Description of the task:
Take the lines below from the first through the one that contains "4 to hook 3." and copy them exactly.

── Supplied information

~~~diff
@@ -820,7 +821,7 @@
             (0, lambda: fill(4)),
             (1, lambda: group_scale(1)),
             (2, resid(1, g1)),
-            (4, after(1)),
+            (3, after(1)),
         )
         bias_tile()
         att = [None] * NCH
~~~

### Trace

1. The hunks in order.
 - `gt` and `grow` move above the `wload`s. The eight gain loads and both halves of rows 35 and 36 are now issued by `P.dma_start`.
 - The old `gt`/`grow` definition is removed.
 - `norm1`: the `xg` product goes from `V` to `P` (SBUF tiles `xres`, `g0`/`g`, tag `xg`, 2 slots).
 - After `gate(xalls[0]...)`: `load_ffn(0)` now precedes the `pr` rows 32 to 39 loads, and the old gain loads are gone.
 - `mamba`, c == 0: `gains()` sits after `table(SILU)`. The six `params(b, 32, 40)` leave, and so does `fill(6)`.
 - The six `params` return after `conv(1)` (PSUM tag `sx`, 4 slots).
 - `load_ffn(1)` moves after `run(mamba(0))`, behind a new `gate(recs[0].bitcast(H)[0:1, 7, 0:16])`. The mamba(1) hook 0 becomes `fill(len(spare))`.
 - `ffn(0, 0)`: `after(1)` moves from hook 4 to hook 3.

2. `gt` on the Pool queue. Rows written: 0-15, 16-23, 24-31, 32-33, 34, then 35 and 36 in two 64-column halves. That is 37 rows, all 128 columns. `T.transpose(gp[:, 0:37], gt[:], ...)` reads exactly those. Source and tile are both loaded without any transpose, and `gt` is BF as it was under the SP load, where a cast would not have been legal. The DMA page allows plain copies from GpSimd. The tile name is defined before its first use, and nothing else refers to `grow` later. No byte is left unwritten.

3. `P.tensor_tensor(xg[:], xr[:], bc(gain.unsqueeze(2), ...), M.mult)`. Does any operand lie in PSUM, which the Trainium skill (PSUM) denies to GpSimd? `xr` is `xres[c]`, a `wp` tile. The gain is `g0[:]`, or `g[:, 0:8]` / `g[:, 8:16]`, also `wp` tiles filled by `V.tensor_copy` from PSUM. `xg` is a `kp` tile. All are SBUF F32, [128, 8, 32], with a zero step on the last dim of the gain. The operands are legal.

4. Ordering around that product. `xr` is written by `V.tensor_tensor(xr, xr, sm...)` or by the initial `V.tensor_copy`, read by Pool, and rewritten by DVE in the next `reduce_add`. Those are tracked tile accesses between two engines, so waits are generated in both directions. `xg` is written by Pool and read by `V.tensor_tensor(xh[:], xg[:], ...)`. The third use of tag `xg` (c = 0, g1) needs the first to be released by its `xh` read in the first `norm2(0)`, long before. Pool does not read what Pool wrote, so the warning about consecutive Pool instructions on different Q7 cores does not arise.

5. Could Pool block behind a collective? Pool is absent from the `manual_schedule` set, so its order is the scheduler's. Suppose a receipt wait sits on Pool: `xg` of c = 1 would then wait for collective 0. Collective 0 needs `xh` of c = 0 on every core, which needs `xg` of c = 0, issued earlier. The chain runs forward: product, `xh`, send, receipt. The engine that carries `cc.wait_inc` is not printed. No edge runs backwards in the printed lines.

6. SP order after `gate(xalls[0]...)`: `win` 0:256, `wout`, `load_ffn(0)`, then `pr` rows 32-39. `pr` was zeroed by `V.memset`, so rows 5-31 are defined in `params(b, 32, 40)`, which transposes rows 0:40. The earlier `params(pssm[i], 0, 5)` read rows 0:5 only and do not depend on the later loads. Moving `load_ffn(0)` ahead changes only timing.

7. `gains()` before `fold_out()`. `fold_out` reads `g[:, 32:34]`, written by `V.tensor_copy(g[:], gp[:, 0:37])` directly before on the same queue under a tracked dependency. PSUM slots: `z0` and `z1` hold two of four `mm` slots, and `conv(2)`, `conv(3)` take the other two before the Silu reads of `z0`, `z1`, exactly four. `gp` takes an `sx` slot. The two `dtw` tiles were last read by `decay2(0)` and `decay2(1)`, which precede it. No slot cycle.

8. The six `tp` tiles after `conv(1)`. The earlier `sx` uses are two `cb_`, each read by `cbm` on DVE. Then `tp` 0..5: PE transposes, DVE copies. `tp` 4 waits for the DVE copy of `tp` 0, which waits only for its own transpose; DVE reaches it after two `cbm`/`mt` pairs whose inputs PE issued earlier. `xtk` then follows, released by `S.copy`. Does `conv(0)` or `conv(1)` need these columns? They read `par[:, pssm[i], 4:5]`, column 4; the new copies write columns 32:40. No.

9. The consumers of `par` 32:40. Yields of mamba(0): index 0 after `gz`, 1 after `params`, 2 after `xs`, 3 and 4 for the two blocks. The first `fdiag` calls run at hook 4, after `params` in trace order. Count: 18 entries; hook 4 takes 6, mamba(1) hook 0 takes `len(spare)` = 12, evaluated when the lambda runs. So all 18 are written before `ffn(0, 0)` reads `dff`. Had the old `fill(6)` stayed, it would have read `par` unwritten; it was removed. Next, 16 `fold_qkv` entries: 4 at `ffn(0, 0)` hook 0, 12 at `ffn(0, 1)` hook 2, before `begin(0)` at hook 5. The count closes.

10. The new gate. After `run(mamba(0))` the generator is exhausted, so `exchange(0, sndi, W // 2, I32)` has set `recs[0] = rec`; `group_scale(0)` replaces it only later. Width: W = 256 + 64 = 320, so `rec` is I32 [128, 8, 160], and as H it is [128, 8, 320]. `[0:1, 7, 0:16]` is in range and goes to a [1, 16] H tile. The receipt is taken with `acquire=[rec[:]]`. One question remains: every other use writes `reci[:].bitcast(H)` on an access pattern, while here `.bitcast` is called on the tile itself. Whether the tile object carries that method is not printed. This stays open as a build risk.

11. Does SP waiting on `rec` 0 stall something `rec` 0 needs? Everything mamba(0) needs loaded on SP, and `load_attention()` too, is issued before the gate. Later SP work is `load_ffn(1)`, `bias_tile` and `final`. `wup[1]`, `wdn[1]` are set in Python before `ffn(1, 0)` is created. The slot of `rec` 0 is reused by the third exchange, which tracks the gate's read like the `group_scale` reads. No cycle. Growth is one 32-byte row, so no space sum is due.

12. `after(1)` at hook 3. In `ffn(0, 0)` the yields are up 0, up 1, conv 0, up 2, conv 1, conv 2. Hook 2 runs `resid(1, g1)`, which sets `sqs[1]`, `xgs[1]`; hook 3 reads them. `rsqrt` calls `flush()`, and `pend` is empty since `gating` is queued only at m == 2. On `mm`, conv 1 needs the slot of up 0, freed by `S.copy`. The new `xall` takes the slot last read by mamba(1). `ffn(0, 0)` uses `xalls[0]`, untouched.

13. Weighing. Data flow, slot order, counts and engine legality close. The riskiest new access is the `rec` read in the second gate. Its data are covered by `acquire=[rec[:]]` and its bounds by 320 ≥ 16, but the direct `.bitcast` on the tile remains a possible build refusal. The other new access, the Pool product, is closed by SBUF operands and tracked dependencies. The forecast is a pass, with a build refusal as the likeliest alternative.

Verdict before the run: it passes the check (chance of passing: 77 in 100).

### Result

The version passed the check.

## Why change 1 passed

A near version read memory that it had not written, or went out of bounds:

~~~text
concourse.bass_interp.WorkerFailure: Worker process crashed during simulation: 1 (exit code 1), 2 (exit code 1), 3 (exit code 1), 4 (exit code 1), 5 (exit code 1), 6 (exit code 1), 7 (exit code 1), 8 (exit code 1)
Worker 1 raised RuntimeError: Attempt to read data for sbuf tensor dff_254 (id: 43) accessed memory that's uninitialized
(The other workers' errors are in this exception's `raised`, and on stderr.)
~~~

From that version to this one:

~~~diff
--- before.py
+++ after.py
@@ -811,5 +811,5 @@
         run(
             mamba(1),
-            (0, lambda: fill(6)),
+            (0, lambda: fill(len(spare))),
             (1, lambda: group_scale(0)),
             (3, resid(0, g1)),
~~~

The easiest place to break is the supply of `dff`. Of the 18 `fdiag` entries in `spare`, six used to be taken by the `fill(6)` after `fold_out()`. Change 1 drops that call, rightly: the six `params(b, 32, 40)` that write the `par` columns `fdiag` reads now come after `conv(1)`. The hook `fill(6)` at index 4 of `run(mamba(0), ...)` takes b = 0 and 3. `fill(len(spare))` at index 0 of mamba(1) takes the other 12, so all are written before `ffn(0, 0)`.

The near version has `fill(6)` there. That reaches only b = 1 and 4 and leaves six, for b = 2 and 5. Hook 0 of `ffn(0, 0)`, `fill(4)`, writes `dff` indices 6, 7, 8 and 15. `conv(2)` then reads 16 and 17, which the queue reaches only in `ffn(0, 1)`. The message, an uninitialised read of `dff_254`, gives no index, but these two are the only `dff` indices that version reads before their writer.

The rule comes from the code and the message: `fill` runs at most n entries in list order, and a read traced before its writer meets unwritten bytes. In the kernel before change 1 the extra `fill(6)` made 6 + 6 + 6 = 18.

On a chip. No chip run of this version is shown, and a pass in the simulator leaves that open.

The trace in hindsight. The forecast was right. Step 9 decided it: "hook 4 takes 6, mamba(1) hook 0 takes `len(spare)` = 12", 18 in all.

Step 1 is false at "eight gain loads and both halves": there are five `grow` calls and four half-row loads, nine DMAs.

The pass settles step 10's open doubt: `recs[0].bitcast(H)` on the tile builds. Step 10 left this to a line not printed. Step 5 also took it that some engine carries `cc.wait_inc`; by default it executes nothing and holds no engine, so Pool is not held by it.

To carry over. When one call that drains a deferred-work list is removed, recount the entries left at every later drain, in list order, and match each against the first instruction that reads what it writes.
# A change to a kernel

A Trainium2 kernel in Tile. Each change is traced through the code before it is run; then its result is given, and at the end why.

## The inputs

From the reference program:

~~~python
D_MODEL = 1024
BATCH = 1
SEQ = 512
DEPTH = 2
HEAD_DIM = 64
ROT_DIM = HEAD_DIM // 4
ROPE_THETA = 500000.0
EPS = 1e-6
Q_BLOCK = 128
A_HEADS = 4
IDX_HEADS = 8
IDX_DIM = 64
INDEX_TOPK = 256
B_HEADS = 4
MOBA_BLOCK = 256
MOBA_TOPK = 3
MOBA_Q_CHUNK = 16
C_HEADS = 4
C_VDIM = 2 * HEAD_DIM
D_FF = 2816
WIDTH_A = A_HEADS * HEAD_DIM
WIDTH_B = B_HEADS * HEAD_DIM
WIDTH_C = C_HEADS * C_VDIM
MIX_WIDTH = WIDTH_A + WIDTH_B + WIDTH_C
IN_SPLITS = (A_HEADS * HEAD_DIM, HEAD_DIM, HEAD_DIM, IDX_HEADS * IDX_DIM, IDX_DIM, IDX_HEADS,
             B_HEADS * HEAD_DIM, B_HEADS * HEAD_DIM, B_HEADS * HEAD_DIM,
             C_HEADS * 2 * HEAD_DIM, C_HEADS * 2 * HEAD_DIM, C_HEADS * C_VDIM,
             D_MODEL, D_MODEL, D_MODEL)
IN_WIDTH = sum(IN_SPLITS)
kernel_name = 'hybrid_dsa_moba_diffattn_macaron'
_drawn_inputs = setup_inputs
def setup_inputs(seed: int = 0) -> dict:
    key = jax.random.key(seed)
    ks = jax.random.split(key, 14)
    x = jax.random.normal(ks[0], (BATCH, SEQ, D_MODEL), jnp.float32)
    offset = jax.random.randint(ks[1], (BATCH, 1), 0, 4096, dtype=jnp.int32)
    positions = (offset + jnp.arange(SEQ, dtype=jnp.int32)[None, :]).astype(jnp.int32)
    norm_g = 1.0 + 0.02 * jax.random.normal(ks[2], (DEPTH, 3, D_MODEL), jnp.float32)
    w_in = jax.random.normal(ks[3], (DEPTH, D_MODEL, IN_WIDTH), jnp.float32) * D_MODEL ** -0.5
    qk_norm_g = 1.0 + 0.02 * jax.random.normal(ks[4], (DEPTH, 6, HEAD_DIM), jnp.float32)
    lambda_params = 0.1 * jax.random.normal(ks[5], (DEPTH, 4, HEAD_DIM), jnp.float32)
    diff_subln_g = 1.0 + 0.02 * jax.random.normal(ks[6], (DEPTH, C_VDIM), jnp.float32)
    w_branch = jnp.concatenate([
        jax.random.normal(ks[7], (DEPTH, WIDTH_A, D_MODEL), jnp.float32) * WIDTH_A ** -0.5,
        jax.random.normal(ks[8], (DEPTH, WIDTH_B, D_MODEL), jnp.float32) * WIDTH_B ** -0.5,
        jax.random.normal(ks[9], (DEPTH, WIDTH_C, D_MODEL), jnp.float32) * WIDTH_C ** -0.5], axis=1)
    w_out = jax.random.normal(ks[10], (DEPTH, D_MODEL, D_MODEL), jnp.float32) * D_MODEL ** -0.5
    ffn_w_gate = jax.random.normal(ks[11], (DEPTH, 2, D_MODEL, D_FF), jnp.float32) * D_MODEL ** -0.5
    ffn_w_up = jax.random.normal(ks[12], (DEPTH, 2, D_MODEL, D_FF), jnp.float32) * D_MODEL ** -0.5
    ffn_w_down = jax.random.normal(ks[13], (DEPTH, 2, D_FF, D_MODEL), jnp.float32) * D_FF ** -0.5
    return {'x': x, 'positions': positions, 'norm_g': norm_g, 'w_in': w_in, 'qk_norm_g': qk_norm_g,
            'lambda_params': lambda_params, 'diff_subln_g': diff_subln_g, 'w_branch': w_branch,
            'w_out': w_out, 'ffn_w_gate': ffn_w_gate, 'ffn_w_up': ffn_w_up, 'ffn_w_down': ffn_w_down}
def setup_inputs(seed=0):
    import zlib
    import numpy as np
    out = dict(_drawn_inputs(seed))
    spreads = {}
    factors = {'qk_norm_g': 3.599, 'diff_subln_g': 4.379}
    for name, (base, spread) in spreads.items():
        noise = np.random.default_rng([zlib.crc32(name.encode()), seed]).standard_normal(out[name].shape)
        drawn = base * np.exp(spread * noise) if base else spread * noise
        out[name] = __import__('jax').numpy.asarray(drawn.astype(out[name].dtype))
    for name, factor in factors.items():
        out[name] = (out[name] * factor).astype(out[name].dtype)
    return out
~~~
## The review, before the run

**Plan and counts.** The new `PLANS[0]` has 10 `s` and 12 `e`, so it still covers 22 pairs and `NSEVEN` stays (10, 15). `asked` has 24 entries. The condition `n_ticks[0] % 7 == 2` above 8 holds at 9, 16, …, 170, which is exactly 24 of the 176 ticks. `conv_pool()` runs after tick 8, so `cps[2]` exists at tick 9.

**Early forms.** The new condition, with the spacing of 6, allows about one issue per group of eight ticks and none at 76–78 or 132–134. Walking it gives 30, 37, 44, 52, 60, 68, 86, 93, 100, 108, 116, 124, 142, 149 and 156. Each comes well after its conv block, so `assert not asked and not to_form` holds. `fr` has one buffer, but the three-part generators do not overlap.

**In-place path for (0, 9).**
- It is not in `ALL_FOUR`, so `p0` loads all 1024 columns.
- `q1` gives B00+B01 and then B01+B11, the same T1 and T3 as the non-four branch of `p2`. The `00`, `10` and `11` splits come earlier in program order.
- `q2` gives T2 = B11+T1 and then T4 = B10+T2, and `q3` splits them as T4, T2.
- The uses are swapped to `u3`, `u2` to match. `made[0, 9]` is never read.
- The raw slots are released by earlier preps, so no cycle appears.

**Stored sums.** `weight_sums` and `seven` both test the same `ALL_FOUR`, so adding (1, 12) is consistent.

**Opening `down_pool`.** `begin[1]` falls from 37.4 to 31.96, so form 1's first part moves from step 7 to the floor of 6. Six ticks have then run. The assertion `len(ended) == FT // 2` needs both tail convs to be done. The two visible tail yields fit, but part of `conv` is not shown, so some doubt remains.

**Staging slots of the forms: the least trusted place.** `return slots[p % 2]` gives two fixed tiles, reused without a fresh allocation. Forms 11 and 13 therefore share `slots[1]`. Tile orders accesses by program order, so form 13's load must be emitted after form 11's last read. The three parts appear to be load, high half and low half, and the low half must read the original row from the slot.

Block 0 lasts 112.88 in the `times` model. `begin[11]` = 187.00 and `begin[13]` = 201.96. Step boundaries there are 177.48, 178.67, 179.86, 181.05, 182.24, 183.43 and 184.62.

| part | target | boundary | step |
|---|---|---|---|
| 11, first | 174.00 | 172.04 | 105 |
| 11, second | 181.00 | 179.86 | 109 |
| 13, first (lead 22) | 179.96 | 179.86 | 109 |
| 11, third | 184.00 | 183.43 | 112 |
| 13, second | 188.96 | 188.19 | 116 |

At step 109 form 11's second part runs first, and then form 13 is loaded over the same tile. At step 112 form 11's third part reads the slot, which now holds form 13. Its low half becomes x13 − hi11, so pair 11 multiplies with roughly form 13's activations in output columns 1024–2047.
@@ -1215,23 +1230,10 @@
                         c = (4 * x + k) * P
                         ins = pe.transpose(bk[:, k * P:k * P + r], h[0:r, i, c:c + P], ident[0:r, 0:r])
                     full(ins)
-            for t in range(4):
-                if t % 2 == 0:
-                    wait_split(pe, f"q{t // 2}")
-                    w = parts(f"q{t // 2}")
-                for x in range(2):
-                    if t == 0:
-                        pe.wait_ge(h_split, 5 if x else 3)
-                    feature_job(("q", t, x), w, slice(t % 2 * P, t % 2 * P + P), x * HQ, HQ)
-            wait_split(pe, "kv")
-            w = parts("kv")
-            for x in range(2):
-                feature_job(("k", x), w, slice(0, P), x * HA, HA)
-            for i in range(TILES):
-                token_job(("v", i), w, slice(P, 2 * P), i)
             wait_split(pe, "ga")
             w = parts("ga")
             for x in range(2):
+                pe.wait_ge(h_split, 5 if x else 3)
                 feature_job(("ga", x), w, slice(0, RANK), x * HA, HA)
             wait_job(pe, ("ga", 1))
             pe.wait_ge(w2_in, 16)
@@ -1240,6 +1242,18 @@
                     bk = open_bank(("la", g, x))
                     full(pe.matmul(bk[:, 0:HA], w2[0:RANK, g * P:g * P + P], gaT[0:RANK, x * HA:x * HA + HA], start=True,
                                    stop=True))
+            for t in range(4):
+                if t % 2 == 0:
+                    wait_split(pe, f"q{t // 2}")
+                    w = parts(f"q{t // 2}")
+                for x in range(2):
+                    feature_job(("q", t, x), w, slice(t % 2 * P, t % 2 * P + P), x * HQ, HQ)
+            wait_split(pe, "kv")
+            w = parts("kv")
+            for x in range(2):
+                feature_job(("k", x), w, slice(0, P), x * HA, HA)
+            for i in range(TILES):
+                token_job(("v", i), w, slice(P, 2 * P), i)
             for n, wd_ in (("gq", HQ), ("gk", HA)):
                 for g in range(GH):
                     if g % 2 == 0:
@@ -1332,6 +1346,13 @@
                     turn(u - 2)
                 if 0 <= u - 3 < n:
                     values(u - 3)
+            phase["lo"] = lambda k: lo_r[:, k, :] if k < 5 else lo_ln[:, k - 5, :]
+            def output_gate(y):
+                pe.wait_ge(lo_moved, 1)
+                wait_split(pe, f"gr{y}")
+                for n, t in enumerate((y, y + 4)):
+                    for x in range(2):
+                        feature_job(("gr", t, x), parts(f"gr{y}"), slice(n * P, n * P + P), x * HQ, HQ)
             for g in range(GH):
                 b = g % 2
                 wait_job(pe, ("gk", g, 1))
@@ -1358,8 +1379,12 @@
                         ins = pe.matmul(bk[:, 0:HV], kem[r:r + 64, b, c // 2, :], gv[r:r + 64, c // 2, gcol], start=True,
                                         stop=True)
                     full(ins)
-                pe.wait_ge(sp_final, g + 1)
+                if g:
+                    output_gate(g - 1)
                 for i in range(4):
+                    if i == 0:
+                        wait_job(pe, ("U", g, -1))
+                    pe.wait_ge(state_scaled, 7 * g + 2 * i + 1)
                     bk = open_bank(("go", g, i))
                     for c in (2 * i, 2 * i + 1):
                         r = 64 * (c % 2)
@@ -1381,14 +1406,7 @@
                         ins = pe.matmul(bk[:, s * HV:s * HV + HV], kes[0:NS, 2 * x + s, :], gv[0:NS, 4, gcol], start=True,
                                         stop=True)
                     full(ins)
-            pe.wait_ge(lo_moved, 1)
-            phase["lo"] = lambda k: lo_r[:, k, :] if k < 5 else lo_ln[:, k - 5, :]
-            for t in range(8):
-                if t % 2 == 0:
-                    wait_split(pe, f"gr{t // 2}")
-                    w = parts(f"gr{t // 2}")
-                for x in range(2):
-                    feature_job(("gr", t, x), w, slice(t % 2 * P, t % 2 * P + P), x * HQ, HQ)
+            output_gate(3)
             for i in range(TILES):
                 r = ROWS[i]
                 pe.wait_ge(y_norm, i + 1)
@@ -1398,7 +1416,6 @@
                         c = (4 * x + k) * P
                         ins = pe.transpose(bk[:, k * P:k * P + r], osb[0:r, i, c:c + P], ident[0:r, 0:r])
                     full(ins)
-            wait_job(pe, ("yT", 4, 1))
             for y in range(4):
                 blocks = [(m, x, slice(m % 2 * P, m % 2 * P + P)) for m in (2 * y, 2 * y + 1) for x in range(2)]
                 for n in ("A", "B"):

────

Answer to the exercise:
~~~diff
@@ -820,7 +821,7 @@
             (0, lambda: fill(4)),
             (1, lambda: group_scale(1)),
             (2, resid(1, g1)),
-            (4, after(1)),
+            (3, after(1)),
         )
         bias_tile()
         att = [None] * NCH
~~~

### Trace

1. The hunks in order.
 - `gt` and `grow` move above the `wload`s. The eight gain loads and both halves of rows 35 and 36 are now issued by `P.dma_start`.
 - The old `gt`/`grow` definition is removed.
 - `norm1`: the `xg` product goes from `V` to `P` (SBUF tiles `xres`, `g0`/`g`, tag `xg`, 2 slots).
 - After `gate(xalls[0]...)`: `load_ffn(0)` now precedes the `pr` rows 32 to 39 loads, and the old gain loads are gone.
 - `mamba`, c == 0: `gains()` sits after `table(SILU)`. The six `params(b, 32, 40)` leave, and so does `fill(6)`.
 - The six `params` return after `conv(1)` (PSUM tag `sx`, 4 slots).
 - `load_ffn(1)` moves after `run(mamba(0))`, behind a new `gate(recs[0].bitcast(H)[0:1, 7, 0:16])`. The mamba(1) hook 0 becomes `fill(len(spare))`.
 - `ffn(0, 0)`: `after(1)` moves from hook 4 to hook 3.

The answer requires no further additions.